== Segment start ==

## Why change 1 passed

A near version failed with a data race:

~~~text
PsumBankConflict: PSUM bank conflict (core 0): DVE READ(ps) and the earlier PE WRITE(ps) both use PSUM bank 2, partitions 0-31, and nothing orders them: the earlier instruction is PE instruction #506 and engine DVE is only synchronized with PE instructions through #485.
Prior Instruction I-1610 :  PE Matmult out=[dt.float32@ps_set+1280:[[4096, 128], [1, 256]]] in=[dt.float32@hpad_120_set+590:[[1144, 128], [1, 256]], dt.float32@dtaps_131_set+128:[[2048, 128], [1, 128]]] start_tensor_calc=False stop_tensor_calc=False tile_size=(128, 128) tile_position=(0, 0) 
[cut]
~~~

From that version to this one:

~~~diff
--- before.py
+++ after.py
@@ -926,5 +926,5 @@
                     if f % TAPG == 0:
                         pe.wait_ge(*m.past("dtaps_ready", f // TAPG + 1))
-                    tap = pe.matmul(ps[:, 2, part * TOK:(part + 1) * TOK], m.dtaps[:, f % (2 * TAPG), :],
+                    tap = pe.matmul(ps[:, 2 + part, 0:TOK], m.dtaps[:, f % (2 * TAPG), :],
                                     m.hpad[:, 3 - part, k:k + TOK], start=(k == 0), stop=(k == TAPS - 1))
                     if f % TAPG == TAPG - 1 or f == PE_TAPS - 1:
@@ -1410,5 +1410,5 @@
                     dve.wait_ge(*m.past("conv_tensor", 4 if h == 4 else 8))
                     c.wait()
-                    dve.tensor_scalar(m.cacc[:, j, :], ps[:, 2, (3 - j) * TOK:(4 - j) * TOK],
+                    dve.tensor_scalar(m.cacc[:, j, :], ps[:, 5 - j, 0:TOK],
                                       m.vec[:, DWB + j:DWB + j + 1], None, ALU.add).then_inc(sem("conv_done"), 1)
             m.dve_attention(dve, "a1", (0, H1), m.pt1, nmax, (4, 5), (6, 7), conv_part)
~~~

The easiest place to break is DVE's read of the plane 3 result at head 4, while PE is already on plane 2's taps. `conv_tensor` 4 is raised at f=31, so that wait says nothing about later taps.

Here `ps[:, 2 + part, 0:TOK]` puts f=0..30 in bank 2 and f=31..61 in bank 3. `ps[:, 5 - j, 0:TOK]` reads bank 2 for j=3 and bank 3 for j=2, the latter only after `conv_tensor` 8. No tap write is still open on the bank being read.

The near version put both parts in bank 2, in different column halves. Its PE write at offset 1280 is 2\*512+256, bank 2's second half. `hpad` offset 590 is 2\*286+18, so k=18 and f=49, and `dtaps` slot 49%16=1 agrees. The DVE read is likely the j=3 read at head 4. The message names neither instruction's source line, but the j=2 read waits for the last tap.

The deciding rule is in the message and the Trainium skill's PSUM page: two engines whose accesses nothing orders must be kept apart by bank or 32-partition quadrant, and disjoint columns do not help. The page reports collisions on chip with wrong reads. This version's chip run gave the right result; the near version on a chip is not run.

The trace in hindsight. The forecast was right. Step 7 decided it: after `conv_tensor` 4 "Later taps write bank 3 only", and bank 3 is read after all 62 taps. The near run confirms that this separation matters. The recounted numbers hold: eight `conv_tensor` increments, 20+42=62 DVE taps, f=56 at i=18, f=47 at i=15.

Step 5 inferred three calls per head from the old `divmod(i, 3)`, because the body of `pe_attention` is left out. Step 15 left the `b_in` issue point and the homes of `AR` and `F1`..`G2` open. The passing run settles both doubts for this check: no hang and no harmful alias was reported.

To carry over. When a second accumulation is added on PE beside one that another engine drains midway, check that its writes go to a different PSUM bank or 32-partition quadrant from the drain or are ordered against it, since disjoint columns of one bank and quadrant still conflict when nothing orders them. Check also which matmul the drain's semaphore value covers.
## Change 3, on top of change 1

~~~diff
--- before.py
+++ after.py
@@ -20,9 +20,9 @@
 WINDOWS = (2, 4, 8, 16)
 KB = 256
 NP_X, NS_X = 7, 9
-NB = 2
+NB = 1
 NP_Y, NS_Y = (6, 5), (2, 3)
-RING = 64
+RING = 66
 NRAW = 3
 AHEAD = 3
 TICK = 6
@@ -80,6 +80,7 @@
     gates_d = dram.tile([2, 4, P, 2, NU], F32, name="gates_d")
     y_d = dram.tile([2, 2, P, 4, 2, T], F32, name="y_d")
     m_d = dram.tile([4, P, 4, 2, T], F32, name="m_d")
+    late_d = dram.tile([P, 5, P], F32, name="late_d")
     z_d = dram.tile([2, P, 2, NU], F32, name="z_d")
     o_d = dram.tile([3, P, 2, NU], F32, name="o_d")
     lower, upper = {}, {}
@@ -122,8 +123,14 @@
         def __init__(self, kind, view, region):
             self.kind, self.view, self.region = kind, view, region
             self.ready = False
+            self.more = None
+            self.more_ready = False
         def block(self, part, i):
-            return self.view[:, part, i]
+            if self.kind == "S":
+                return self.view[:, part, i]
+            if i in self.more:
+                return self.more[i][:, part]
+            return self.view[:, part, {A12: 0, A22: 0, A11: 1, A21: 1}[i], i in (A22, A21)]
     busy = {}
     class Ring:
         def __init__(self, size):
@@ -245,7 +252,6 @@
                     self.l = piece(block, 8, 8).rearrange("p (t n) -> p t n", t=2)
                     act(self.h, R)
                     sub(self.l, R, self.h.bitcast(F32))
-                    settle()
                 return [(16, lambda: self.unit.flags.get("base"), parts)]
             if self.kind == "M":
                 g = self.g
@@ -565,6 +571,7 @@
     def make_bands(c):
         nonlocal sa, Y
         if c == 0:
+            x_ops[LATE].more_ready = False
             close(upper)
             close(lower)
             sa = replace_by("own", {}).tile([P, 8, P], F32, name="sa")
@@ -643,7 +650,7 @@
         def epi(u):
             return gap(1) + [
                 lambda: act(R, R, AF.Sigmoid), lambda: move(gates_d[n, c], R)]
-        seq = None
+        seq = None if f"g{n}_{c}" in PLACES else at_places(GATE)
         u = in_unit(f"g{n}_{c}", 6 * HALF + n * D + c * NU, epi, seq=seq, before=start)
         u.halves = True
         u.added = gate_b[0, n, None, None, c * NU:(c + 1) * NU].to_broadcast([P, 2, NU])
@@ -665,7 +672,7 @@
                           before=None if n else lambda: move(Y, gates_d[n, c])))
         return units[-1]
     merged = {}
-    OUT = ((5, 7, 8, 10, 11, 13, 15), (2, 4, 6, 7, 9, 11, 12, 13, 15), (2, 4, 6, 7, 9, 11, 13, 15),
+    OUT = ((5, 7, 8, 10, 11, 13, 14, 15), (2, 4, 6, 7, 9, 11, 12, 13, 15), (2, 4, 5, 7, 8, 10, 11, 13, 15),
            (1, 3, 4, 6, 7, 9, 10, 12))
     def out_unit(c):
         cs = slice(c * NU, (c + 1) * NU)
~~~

== Segment end ==

### Work instruction
Read through the data and copy every line where "quadrant" shows up.

### Output of the task
The deciding rule is in the message and the Trainium skill's PSUM page: two engines whose accesses nothing orders must be kept apart by bank or 32-partition quadrant, and disjoint columns do not help. The page reports collisions on chip with wrong reads. This version's chip run gave the right result; the near version on a chip is not run.
To carry over. When a second accumulation is added on PE beside one that another engine drains midway, check that its writes go to a different PSUM bank or 32-partition quadrant from the drain or are ordered against it, since disjoint columns of one bank and quadrant still conflict when nothing orders them. Check also which matmul the drain's semaphore value covers.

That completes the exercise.